• **Prompt**: Go over the listing below line by line and tally those containing "deferred". Give only the tally.

• **Records supplied**:
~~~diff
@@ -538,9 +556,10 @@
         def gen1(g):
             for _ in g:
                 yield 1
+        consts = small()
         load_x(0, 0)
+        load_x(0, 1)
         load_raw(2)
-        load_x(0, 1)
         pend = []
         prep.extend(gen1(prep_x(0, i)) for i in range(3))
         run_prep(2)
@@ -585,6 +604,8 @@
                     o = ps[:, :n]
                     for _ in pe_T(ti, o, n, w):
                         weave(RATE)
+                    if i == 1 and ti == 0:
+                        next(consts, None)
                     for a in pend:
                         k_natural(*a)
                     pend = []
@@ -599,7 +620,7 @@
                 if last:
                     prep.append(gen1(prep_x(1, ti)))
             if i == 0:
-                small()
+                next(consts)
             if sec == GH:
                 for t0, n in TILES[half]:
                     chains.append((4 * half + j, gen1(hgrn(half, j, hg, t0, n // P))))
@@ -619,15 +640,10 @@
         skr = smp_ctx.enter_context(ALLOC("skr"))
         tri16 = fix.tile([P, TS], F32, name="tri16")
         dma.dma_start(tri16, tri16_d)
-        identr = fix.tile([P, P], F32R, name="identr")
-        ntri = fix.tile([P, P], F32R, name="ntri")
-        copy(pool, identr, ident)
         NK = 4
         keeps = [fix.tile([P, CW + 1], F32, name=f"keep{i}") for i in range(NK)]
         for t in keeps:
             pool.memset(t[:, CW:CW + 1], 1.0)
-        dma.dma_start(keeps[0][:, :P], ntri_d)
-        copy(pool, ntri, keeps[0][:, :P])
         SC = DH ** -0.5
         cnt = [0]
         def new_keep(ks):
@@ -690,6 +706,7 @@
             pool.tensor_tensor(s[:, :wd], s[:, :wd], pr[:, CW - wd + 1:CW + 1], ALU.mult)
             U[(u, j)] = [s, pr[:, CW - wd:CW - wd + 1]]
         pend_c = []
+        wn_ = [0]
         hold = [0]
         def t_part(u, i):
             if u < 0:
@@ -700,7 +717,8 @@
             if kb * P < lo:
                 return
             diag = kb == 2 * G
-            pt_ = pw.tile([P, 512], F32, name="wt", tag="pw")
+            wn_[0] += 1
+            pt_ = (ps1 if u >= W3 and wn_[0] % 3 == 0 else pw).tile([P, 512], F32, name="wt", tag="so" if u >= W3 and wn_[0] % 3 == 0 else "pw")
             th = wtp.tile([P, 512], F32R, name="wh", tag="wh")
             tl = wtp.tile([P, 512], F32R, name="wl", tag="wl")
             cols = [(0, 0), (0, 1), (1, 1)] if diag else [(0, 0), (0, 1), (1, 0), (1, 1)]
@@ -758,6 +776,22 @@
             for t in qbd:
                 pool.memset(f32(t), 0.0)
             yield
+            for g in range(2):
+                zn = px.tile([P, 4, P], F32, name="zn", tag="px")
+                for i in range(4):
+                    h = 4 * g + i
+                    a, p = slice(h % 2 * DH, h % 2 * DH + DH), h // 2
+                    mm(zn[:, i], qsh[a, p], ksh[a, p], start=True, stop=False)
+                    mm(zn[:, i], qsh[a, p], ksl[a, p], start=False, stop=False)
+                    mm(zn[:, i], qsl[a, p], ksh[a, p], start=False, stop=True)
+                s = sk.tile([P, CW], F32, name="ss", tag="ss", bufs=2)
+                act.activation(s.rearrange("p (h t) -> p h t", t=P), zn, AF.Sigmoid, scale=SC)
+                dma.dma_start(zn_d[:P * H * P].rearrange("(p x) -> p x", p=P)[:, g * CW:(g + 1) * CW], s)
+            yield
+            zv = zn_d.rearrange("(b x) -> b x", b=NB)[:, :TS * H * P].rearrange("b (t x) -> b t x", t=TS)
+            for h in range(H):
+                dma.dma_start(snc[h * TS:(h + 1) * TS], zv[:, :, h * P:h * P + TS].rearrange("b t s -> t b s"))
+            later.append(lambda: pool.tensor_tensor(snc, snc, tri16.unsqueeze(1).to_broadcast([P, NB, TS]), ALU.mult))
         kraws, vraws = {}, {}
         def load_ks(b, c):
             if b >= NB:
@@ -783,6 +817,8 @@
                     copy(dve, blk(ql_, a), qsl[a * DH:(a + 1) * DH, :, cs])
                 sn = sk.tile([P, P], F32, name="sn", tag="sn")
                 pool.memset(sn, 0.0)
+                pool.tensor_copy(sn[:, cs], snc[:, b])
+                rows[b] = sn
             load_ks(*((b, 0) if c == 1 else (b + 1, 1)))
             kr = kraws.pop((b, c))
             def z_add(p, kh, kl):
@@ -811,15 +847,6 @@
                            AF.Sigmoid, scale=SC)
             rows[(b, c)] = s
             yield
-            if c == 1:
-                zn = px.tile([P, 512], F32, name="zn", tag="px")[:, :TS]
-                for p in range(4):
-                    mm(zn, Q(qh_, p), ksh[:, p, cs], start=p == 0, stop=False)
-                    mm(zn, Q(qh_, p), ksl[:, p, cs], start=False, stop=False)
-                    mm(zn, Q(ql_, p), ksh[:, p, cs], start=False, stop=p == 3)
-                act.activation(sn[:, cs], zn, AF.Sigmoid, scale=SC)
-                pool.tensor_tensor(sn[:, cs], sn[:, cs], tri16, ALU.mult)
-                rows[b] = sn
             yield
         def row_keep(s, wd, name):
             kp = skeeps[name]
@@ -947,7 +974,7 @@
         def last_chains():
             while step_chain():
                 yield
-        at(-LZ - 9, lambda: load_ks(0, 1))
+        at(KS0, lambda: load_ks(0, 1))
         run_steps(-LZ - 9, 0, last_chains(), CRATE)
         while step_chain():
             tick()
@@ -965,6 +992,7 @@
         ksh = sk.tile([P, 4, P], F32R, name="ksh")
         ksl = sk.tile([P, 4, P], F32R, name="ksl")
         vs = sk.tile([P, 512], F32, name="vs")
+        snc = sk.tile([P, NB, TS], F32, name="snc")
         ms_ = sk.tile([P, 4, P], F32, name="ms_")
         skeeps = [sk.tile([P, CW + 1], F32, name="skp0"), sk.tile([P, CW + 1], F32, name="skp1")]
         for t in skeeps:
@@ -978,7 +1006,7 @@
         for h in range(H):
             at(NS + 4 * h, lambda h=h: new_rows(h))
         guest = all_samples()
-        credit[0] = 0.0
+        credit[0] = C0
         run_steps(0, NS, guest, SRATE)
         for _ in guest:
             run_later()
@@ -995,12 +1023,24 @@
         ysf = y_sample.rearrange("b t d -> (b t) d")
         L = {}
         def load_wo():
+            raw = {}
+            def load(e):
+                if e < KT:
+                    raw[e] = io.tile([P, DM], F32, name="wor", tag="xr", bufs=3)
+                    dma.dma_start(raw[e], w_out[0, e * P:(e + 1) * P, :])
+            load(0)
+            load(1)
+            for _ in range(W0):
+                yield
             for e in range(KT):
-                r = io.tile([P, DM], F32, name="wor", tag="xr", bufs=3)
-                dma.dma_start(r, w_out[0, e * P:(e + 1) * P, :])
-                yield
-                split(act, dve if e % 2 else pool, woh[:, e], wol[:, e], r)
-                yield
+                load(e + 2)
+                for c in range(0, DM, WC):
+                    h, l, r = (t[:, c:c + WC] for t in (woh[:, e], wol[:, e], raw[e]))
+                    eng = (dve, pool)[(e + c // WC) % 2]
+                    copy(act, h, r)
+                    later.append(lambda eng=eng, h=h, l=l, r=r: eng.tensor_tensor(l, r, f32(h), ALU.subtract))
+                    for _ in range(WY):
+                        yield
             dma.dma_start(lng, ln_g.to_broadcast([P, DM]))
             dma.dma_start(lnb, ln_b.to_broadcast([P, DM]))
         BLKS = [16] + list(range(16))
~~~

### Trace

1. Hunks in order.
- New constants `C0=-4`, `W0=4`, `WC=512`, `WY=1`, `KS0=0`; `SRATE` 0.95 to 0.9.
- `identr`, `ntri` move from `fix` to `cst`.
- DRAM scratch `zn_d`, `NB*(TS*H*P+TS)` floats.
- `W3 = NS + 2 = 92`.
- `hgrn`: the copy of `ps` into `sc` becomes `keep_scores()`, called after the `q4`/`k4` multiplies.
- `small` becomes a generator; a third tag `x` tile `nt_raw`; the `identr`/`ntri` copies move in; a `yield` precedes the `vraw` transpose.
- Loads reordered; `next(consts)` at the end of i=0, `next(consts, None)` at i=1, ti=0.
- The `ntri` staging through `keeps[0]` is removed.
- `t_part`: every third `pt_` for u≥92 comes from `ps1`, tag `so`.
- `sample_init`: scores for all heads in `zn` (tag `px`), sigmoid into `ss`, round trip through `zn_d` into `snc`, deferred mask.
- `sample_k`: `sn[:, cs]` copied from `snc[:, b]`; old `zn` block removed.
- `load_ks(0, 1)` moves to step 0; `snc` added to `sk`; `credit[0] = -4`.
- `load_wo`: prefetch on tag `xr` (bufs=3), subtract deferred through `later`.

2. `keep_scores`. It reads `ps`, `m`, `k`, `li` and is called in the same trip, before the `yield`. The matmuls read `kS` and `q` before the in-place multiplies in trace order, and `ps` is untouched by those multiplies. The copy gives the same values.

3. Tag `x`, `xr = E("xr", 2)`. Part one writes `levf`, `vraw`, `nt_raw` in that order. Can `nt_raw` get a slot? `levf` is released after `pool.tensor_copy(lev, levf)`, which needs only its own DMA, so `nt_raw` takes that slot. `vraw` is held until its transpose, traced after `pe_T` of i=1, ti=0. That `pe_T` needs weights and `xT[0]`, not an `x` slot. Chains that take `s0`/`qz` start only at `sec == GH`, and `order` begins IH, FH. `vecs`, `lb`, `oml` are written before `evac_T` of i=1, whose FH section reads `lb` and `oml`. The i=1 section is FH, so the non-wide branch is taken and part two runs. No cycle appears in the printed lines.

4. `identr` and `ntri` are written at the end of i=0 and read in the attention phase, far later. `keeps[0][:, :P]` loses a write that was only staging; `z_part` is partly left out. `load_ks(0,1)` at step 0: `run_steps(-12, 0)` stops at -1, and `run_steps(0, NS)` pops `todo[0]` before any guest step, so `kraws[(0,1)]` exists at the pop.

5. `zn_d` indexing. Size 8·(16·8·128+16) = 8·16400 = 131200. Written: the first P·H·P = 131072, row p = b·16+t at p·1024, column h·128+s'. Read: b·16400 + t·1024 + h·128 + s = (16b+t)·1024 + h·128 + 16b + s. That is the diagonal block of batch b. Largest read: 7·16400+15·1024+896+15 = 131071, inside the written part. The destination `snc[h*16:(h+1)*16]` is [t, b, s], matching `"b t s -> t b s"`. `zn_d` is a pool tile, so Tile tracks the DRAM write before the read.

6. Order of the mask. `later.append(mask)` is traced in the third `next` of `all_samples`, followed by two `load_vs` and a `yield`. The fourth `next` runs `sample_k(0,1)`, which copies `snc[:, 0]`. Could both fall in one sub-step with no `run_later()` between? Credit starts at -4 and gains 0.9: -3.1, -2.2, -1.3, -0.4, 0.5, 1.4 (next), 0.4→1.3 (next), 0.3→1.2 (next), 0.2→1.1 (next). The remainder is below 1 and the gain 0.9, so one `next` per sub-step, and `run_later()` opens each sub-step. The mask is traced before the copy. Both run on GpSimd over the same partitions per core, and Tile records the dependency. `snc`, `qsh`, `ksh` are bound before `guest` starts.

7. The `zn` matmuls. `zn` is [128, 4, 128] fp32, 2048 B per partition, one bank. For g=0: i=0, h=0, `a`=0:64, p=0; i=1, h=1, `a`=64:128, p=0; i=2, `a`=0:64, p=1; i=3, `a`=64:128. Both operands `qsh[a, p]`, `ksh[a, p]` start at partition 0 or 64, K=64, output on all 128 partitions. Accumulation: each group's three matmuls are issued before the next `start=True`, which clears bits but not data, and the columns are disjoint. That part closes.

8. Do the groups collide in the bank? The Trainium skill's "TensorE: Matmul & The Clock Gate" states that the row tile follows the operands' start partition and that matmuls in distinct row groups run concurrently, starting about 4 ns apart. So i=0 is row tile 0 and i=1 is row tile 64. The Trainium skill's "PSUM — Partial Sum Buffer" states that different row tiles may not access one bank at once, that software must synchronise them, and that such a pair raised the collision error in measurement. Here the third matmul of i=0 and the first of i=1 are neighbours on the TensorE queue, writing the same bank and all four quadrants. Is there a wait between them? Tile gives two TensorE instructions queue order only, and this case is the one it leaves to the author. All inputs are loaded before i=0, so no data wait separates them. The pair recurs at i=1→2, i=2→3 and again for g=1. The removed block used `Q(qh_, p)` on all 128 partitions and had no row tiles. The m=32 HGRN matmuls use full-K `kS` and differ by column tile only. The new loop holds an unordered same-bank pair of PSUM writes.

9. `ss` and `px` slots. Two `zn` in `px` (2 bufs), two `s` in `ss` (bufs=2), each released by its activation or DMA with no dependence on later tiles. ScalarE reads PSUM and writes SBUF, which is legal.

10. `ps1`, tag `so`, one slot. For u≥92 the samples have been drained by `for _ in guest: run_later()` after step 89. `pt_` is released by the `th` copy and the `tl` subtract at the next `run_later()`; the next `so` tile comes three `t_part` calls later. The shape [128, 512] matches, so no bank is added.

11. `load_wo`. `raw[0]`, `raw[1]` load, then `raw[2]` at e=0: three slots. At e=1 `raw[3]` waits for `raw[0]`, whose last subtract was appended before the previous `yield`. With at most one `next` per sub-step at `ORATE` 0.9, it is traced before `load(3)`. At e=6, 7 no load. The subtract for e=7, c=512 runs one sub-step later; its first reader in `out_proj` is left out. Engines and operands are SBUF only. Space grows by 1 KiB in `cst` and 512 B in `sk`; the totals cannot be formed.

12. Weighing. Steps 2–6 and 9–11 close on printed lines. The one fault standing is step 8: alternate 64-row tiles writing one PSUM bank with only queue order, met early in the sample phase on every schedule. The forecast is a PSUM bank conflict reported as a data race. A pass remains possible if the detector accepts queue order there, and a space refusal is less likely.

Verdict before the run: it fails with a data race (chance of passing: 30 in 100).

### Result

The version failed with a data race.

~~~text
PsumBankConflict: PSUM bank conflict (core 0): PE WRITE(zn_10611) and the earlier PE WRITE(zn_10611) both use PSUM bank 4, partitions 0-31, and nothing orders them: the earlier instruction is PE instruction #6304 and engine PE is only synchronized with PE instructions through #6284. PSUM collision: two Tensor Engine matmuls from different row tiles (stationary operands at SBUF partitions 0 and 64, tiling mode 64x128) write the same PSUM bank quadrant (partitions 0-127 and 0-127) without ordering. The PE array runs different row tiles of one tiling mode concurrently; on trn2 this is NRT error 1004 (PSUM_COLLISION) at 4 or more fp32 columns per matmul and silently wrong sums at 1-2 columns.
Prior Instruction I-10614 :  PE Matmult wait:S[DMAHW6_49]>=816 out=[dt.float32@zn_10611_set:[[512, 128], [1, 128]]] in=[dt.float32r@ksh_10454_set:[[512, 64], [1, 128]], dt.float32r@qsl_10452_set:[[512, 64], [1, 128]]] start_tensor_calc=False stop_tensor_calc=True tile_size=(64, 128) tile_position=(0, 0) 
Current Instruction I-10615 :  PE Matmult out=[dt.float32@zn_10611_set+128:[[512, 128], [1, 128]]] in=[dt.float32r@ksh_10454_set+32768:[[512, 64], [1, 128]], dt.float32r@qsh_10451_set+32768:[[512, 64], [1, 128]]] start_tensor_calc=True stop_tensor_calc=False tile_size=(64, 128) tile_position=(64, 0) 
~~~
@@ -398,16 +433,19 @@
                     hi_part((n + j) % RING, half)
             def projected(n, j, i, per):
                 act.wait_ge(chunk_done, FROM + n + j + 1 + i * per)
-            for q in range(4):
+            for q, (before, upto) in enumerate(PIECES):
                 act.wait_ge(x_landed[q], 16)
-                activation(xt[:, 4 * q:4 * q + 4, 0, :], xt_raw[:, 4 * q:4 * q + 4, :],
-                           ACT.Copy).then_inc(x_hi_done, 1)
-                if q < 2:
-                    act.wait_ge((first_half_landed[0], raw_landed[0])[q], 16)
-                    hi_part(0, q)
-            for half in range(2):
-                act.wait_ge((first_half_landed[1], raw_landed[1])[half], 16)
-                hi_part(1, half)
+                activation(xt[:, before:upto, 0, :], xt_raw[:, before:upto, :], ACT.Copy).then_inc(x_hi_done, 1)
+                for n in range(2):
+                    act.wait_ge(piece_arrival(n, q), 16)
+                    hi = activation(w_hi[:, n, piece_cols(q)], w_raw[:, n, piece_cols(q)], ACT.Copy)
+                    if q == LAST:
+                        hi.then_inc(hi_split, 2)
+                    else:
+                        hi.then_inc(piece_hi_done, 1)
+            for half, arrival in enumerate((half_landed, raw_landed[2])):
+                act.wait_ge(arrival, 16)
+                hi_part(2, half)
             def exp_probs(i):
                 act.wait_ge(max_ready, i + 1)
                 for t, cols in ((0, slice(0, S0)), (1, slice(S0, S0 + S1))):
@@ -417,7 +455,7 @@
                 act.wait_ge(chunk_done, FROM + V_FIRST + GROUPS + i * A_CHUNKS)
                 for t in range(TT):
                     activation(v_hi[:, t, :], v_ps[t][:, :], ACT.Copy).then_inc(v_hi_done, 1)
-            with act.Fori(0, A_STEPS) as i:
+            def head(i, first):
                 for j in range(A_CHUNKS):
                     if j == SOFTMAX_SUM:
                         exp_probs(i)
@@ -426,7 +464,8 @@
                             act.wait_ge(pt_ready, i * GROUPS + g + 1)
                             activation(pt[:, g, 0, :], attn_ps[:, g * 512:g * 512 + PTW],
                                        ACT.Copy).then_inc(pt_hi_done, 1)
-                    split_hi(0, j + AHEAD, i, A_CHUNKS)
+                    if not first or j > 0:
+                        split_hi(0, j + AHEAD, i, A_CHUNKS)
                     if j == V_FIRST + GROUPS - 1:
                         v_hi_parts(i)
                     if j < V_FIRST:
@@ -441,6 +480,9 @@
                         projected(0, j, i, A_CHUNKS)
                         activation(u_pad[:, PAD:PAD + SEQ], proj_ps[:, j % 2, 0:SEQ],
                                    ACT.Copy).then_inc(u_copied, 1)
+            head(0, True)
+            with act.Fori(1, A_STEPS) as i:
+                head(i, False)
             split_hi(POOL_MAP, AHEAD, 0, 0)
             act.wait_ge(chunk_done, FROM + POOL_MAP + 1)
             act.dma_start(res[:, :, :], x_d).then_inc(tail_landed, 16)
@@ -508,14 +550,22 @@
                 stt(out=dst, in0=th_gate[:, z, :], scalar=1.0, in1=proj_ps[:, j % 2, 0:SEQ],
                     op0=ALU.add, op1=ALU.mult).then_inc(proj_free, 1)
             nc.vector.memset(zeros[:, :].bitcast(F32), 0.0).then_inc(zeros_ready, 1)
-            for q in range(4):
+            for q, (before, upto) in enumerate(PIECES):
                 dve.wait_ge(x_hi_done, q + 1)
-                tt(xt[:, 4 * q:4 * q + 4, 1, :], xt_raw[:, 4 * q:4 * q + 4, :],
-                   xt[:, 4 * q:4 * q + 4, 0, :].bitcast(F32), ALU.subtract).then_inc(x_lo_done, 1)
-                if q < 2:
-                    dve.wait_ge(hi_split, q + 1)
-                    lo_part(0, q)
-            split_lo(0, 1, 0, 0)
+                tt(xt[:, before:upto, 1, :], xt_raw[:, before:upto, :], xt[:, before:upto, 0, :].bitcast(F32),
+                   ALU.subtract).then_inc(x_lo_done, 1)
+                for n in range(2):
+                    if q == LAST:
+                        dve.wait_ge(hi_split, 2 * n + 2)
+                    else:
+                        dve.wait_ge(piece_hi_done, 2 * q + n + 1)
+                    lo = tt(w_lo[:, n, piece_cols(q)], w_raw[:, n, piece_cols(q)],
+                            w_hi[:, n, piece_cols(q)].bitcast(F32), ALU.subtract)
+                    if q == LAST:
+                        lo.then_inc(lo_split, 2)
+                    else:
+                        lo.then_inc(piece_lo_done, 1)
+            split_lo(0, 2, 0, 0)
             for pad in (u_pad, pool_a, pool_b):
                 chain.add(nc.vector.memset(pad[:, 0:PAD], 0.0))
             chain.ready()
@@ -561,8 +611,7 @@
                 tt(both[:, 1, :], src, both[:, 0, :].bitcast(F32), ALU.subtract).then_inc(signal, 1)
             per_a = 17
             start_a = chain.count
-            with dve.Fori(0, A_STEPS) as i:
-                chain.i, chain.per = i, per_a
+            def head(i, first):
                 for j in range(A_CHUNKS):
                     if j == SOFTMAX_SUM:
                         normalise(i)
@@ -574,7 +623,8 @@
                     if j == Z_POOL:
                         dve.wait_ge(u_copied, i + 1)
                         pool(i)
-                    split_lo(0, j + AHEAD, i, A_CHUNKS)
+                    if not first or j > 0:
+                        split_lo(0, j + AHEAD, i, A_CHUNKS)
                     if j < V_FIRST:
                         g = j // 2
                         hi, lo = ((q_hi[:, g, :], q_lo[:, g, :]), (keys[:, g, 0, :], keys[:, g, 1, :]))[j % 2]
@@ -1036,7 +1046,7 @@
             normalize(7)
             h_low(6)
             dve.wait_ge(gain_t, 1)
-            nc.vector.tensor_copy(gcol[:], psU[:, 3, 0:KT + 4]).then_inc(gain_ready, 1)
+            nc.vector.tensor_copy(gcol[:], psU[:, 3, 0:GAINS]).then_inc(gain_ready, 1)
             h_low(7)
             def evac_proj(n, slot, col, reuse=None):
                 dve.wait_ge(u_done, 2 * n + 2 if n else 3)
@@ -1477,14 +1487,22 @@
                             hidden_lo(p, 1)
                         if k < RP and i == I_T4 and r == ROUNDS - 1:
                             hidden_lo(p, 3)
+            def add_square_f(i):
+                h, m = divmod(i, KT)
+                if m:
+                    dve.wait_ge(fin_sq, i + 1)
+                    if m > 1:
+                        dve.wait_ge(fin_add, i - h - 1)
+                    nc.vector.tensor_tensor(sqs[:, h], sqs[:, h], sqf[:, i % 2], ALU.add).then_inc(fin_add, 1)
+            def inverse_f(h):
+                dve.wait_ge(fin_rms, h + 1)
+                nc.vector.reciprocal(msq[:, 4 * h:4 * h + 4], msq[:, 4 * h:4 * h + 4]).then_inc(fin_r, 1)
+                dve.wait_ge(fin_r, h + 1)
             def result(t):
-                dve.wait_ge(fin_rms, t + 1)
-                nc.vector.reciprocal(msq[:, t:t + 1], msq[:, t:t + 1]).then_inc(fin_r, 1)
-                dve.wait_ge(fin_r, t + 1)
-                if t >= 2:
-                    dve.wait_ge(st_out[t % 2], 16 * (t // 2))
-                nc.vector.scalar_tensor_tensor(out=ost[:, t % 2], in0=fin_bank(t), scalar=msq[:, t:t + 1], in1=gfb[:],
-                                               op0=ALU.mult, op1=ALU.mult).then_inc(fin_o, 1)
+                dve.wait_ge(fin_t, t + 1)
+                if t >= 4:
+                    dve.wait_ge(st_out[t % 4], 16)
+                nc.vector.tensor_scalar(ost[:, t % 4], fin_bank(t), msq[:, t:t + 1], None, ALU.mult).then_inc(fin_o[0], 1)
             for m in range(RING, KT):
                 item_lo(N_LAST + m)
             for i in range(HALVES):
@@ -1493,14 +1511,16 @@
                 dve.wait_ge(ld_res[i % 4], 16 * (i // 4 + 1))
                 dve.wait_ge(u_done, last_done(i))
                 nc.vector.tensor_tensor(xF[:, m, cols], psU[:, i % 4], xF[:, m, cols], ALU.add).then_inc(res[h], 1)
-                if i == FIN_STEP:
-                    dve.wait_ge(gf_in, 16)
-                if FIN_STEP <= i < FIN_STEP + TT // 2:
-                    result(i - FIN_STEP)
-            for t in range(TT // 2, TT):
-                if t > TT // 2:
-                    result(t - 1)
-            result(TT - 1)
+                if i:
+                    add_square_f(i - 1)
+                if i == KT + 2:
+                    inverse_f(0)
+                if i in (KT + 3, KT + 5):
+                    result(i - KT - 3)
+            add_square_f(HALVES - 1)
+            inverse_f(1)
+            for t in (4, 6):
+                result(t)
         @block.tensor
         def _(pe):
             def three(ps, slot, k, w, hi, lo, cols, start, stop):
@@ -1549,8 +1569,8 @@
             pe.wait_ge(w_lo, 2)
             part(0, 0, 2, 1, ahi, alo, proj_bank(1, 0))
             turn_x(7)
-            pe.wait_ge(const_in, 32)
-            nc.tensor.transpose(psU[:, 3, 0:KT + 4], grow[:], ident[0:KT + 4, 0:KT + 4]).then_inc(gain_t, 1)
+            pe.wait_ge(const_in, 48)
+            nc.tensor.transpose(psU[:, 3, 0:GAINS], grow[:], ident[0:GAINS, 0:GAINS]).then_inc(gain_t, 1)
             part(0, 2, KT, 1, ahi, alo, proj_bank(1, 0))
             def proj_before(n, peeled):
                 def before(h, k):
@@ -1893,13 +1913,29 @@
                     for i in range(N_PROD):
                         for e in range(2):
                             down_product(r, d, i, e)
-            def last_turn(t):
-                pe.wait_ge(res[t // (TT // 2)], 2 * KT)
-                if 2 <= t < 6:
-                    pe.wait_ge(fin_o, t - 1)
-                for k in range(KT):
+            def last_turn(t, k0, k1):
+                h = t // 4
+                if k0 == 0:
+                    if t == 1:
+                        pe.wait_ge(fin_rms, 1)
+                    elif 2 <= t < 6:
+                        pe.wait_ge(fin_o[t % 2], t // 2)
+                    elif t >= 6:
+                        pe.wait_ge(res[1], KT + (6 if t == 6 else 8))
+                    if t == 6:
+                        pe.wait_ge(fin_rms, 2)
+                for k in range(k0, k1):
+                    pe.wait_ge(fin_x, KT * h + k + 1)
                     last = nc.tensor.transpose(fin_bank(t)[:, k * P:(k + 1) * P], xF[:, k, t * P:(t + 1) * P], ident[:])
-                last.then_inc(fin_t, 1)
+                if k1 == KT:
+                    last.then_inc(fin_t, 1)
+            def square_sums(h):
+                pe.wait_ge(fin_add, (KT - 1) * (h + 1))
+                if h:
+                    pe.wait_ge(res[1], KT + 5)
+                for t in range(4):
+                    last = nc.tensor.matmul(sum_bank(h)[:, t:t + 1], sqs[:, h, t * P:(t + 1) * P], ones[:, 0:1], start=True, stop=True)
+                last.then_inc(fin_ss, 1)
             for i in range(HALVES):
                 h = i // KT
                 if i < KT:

• **Solution for this task**: 2